Exercise prompt:
Report back each line of the records that contains the string "change".

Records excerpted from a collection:
┄┄┄┄┄┄
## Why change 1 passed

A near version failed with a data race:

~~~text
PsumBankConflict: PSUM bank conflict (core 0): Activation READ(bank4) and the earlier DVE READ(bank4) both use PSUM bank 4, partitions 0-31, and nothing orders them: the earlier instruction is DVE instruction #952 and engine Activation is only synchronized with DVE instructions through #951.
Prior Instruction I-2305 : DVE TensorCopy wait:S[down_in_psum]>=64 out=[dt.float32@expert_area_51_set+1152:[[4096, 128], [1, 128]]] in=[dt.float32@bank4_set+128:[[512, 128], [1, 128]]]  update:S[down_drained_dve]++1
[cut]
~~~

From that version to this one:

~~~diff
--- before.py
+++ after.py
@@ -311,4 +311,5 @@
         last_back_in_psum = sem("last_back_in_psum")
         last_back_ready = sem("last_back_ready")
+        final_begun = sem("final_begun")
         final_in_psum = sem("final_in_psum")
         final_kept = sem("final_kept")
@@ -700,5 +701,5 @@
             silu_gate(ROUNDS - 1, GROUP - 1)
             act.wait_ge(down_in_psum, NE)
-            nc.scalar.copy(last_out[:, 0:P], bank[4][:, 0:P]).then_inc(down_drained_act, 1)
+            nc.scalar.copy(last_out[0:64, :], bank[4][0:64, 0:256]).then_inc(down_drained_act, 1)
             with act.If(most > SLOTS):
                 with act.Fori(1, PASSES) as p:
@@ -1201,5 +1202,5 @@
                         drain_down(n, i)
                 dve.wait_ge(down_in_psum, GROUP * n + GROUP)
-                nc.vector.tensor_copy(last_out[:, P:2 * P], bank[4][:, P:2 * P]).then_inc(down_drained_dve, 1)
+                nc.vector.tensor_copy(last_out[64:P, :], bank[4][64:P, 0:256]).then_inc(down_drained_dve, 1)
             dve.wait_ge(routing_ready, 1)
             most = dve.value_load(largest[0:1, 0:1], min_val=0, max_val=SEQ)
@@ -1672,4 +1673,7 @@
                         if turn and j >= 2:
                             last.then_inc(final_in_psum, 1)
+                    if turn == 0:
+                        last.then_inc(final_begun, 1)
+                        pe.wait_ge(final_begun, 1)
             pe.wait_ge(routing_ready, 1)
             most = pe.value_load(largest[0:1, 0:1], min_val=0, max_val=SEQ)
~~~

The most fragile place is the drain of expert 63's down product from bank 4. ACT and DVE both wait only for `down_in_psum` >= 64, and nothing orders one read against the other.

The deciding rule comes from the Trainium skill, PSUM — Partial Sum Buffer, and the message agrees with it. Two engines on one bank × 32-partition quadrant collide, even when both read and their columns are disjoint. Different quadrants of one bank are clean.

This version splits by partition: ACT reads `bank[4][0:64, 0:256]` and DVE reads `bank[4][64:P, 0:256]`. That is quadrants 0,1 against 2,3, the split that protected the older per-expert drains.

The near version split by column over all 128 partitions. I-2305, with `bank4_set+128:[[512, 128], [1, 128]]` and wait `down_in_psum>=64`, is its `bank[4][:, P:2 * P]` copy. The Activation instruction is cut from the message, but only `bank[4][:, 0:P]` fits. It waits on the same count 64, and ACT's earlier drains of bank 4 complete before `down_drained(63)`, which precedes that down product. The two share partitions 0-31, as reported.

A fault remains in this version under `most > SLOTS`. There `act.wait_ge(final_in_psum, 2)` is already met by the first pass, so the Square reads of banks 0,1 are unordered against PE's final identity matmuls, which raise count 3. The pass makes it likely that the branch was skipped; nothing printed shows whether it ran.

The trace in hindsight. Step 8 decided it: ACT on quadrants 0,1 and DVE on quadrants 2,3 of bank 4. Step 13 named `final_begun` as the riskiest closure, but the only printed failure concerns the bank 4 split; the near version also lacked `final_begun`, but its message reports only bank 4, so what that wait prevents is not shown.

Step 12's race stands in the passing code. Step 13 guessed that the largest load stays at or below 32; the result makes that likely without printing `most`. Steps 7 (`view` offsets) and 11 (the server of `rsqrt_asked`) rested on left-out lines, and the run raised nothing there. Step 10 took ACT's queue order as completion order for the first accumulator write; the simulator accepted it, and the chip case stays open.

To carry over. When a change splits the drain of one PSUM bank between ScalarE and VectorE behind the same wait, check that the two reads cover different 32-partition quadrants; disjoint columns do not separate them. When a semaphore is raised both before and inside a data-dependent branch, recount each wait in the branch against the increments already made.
┄┄┄┄┄┄
Task output:
## Why change 1 passed
To carry over. When a change splits the drain of one PSUM bank between ScalarE and VectorE behind the same wait, check that the two reads cover different 32-partition quadrants; disjoint columns do not separate them. When a semaphore is raised both before and inside a data-dependent branch, recount each wait in the branch against the increments already made.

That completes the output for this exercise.